__What this task involves__
Starting at the first line of the records below, transcribe each line exactly, ending with the line that contains "E. NaN or inf".

++++

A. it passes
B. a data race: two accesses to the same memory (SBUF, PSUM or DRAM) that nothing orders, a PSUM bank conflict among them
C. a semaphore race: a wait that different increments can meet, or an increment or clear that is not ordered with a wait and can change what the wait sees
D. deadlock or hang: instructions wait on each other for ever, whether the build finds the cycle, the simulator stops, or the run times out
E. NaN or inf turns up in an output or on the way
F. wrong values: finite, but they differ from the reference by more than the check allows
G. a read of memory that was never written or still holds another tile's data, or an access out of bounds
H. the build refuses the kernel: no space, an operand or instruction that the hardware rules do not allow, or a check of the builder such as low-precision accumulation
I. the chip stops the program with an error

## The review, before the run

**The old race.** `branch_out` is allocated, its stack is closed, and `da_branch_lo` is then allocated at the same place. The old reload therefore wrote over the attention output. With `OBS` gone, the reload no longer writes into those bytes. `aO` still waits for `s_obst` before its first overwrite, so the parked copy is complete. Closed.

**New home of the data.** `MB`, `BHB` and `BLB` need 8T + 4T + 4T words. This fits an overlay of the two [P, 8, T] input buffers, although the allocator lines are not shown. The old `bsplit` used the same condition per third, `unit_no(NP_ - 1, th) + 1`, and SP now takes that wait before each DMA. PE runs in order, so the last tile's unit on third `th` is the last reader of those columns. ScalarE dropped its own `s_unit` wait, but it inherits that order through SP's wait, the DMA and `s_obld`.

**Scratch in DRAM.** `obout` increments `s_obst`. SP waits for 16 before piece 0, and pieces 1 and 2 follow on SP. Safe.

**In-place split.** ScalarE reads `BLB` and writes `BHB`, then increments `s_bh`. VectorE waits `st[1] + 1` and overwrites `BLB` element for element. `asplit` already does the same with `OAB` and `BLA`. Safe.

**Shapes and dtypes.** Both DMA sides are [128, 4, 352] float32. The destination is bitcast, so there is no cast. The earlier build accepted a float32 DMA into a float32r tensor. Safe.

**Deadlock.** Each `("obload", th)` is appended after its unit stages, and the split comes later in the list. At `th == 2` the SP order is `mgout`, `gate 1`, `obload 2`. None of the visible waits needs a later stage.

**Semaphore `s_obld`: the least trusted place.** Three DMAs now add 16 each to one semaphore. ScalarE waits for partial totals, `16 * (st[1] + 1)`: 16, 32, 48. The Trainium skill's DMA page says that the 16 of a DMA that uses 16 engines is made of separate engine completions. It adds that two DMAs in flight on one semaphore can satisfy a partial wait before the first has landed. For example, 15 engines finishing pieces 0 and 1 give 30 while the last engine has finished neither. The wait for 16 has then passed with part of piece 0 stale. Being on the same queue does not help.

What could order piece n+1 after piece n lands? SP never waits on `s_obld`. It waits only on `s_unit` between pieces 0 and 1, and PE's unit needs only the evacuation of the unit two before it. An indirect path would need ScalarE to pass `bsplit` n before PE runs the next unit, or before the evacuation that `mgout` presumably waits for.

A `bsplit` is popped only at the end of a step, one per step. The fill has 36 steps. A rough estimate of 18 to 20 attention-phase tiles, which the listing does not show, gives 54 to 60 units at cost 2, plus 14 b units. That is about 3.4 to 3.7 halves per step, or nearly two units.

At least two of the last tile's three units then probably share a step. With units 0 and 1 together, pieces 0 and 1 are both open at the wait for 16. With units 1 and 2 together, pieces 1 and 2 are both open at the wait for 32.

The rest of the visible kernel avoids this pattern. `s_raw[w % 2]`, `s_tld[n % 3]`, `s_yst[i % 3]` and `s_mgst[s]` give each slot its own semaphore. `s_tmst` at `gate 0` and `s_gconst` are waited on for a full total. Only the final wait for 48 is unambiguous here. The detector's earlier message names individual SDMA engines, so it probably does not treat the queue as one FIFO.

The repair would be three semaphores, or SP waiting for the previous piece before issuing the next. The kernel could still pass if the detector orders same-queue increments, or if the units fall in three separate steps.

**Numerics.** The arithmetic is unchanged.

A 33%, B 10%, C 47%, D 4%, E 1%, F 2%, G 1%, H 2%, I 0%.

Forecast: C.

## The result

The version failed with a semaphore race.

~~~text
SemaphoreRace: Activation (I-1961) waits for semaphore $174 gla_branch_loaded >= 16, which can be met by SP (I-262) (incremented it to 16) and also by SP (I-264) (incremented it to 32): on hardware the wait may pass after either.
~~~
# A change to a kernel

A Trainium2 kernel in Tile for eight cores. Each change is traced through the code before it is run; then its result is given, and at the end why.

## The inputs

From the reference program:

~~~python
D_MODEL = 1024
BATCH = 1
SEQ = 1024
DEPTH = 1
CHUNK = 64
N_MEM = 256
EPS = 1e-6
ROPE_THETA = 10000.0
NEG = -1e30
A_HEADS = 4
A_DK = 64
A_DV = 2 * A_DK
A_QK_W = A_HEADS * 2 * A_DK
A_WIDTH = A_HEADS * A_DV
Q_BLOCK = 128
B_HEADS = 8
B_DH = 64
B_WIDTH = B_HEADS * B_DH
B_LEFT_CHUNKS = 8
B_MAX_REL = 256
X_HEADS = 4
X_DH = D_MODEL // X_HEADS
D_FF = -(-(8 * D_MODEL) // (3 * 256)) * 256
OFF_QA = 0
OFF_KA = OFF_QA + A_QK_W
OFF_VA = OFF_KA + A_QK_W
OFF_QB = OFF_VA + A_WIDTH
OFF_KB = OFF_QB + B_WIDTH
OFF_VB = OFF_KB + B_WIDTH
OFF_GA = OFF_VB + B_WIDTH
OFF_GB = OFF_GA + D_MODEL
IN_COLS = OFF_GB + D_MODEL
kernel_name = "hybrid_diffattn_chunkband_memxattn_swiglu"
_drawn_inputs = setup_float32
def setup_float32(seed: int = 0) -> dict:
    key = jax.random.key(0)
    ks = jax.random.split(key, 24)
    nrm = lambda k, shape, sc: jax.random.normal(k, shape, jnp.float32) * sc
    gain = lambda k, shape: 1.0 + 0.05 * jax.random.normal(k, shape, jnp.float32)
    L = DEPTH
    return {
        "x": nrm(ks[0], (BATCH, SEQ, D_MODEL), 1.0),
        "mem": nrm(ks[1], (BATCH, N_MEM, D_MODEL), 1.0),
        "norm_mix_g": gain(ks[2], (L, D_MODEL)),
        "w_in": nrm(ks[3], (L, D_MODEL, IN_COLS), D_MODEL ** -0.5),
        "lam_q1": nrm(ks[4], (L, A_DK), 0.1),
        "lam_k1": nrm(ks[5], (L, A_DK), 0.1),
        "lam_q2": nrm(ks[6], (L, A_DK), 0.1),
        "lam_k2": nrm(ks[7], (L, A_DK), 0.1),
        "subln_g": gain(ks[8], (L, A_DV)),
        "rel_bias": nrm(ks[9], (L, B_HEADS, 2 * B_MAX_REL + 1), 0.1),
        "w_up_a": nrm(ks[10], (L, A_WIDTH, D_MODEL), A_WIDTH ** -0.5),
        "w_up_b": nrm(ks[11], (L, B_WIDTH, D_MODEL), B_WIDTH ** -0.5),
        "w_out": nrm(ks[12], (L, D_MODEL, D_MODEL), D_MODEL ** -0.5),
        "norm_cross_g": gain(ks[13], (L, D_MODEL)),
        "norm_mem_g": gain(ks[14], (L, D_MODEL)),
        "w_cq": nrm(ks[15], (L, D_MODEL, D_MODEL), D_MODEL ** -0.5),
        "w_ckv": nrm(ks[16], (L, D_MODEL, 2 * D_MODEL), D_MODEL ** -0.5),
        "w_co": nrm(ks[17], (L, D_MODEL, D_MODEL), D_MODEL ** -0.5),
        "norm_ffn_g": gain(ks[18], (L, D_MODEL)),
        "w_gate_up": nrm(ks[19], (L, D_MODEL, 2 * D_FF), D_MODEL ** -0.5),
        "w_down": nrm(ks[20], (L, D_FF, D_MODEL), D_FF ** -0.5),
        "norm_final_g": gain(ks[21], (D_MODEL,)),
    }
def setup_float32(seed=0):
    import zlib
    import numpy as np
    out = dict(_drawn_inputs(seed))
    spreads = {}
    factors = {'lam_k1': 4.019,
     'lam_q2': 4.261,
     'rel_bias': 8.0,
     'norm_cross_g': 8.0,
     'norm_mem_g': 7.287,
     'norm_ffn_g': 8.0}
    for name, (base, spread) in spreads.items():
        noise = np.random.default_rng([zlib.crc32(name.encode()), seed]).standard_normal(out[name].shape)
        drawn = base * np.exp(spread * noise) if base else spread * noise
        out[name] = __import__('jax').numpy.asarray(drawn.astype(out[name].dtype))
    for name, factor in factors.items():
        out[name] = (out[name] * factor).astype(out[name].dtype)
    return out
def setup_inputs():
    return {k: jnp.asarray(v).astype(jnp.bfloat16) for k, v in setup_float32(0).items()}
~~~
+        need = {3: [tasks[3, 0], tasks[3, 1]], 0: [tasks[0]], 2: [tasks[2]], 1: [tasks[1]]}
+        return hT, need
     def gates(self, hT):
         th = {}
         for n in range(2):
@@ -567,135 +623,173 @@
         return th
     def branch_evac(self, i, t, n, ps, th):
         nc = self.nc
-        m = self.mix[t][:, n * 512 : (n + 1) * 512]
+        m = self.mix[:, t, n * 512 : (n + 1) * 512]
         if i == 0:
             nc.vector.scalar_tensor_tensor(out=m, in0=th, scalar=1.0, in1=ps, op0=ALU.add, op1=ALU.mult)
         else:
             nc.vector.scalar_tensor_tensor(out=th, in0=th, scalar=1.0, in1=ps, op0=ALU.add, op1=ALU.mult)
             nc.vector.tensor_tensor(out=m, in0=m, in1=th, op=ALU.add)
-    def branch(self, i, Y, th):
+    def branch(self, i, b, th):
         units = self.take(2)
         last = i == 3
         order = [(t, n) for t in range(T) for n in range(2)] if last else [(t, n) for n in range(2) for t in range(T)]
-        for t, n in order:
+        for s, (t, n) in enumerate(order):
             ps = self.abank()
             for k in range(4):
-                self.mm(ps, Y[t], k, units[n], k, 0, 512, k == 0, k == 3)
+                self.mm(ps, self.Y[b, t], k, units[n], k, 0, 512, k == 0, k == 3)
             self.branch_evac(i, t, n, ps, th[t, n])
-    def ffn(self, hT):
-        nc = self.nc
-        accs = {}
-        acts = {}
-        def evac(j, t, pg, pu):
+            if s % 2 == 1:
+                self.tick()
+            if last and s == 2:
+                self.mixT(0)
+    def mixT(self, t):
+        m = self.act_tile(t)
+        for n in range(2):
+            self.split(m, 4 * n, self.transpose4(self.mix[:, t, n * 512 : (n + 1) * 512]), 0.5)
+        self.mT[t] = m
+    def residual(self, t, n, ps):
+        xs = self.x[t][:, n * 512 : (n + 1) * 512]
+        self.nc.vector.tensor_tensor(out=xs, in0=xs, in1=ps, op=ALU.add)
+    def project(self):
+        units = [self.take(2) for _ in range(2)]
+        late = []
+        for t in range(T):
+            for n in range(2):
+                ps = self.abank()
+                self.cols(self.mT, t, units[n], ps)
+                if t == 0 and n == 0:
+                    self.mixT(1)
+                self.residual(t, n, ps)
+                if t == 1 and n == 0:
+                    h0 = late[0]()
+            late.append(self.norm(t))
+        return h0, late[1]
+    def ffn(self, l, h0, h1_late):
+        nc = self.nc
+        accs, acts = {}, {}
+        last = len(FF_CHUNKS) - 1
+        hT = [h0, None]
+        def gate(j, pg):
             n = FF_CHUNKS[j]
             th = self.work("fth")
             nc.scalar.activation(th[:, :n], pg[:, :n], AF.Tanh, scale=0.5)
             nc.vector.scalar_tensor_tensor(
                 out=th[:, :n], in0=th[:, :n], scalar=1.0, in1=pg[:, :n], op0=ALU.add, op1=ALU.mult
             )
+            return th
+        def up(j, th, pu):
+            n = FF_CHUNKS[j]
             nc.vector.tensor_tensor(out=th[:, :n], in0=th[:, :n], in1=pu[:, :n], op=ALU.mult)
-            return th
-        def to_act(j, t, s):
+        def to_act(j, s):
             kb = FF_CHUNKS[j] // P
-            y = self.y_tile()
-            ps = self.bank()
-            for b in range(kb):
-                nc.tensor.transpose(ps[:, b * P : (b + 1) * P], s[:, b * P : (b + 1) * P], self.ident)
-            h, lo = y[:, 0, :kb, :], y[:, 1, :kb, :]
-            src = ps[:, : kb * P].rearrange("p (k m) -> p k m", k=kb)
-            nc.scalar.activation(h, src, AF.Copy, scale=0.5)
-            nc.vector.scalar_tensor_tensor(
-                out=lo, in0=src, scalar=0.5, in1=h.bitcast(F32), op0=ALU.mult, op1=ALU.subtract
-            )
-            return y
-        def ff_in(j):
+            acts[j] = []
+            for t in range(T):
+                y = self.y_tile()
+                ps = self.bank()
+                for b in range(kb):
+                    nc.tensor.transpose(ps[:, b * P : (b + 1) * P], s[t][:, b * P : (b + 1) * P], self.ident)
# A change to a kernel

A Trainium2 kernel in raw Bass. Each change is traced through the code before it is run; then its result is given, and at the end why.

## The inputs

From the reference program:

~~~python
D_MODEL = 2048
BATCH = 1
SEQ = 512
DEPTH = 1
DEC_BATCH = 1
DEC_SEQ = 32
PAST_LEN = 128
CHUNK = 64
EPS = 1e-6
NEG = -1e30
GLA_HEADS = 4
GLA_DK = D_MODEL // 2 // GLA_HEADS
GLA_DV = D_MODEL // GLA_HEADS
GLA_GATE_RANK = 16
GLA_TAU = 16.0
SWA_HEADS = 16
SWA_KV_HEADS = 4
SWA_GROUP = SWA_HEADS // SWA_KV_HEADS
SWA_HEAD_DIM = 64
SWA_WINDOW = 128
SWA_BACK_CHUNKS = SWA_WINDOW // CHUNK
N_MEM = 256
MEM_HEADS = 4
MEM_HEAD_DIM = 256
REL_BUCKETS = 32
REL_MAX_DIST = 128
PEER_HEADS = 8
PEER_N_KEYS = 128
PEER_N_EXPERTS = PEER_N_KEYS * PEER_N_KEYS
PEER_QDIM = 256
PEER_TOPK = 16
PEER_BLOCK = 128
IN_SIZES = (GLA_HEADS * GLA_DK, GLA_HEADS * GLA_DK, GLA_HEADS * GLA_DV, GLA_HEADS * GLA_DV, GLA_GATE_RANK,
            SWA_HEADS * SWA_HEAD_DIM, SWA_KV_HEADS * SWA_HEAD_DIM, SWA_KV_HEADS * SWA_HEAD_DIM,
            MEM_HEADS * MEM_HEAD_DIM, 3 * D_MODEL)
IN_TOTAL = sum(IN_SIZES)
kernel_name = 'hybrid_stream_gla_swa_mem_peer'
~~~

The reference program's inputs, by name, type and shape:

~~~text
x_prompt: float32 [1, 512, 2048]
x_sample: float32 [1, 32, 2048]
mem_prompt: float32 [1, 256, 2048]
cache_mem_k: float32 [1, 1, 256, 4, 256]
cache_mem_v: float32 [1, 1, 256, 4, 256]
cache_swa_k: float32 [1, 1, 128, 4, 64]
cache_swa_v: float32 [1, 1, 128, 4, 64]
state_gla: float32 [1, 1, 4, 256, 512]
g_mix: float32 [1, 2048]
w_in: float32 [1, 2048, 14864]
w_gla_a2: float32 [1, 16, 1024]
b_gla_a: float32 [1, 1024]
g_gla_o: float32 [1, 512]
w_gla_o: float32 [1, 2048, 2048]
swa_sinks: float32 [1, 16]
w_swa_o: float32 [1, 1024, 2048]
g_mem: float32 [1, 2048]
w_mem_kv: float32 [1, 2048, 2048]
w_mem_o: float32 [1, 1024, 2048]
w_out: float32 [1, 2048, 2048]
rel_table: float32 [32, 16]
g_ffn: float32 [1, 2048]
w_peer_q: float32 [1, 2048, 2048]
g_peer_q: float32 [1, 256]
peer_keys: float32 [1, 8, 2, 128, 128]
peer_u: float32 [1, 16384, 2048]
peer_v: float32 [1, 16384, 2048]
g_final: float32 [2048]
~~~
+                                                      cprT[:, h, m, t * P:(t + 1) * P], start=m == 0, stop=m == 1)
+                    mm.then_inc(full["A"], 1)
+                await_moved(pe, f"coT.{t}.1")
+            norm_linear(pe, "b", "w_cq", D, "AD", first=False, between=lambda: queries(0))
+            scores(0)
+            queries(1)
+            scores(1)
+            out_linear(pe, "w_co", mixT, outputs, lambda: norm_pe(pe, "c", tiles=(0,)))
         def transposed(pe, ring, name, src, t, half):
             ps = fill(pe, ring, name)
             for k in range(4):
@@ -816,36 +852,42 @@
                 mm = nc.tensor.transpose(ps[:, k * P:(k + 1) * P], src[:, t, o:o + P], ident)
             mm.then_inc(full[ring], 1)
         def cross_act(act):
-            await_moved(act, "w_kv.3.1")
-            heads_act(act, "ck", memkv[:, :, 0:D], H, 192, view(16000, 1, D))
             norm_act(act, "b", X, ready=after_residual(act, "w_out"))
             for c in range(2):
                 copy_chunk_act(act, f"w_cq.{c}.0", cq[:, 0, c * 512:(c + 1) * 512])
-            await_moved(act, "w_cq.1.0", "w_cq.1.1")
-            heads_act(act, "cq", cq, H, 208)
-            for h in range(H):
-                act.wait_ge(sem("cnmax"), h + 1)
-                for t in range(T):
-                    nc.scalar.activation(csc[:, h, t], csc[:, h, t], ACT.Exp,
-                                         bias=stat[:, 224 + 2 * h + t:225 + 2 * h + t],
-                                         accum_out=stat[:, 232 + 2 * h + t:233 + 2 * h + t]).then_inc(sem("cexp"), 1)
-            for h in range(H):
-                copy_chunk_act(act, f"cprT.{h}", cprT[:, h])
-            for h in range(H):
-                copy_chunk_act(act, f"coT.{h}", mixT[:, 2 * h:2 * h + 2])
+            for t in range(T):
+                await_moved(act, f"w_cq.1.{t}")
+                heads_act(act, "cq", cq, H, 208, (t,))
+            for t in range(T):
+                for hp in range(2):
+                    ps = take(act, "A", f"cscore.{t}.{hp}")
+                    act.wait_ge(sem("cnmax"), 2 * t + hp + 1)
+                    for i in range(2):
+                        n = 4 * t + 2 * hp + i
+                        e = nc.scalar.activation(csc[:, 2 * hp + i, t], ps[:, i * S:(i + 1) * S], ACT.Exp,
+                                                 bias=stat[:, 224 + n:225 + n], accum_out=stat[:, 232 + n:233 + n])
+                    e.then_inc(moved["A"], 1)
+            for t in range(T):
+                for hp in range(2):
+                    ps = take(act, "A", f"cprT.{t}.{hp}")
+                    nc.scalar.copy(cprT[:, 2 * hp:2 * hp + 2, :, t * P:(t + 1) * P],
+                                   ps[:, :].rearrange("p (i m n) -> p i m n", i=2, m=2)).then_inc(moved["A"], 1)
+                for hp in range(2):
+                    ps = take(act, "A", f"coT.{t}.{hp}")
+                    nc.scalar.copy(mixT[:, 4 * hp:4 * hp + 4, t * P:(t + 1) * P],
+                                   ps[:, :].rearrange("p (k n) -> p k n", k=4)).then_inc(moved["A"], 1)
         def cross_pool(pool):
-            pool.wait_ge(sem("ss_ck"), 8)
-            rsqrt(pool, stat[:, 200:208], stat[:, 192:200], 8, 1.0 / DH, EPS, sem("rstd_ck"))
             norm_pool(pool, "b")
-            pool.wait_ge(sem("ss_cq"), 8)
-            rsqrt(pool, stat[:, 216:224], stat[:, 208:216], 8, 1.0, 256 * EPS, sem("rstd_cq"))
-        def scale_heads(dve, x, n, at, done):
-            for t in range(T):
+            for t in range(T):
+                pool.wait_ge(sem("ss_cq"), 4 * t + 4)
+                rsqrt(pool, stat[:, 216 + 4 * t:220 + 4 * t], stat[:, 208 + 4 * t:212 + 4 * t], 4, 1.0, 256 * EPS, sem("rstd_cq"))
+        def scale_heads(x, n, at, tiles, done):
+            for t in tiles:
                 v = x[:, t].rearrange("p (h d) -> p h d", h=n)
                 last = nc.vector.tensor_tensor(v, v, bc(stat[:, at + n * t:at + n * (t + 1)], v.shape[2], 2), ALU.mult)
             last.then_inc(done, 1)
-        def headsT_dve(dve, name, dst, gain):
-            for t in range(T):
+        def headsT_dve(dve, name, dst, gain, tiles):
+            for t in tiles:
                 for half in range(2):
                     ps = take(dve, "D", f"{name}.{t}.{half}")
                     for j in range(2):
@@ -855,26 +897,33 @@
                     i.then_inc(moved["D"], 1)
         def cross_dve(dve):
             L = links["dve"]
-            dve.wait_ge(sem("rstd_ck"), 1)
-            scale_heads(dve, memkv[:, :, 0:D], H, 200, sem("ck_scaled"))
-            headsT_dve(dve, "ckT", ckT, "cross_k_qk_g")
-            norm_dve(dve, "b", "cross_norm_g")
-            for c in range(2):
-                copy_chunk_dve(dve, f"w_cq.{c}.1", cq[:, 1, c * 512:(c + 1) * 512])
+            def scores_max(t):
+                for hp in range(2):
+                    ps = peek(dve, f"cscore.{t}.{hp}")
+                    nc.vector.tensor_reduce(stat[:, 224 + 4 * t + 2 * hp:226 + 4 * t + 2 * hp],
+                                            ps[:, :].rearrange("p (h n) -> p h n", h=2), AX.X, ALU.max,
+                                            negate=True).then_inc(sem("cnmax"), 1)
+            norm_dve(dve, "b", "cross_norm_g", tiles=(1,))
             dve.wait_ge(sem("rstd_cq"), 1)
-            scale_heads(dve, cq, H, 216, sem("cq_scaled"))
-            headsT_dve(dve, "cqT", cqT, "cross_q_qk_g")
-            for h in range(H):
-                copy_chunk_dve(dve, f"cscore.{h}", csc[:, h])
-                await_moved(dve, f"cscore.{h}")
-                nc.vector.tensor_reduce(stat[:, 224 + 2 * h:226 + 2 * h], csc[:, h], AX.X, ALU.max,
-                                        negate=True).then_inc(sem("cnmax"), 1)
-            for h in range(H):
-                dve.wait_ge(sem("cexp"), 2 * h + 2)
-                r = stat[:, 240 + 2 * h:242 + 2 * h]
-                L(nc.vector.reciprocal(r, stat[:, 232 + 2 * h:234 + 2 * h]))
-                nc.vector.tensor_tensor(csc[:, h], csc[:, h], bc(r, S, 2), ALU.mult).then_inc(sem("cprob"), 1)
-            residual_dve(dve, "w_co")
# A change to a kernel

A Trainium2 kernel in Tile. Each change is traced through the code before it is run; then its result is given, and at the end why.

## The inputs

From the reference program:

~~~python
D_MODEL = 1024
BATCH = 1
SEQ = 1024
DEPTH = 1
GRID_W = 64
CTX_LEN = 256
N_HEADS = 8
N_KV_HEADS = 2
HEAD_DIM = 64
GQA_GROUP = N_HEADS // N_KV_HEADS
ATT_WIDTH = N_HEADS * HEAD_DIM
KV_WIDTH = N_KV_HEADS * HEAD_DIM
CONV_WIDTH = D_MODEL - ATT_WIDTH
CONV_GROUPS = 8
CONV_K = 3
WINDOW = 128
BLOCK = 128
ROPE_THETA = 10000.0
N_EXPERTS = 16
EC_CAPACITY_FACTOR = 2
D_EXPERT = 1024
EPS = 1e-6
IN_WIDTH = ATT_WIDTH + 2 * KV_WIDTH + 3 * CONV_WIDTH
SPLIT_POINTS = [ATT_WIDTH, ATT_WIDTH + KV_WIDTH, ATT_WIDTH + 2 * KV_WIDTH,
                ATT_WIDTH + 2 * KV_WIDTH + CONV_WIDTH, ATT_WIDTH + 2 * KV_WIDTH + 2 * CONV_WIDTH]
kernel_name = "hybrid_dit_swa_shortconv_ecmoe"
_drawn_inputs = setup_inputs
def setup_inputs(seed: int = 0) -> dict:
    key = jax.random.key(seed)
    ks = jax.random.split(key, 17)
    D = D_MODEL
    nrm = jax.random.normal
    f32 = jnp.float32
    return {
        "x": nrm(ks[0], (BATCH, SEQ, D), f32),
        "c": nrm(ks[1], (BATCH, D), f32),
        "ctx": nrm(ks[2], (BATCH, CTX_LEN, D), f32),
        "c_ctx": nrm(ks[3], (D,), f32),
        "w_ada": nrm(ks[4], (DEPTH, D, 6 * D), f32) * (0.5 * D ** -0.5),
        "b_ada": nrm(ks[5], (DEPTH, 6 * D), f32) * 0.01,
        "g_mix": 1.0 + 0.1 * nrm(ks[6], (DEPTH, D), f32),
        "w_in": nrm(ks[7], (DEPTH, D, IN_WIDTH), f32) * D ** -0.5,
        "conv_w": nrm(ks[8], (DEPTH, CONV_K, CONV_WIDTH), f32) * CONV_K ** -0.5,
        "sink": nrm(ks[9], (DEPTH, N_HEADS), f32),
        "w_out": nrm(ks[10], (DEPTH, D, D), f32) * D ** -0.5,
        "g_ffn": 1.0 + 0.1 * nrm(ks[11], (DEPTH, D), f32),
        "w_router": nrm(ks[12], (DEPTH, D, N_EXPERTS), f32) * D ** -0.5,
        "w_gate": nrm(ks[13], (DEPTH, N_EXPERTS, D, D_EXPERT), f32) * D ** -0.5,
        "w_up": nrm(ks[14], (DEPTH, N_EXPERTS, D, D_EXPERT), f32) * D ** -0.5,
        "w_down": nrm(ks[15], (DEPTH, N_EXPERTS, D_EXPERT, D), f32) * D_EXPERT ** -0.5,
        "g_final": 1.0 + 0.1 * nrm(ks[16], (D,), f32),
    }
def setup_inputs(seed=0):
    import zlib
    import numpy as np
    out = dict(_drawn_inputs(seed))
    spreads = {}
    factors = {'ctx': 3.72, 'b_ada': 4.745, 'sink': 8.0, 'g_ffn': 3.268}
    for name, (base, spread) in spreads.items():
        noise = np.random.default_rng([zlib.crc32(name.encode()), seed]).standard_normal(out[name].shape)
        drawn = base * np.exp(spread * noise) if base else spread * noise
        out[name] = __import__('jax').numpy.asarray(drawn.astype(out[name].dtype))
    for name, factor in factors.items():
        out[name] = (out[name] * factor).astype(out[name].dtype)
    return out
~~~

++++

__Answer box__
A. it passes
B. a data race: two accesses to the same memory (SBUF, PSUM or DRAM) that nothing orders, a PSUM bank conflict among them
C. a semaphore race: a wait that different increments can meet, or an increment or clear that is not ordered with a wait and can change what the wait sees
D. deadlock or hang: instructions wait on each other for ever, whether the build finds the cycle, the simulator stops, or the run times out
E. NaN or inf turns up in an output or on the way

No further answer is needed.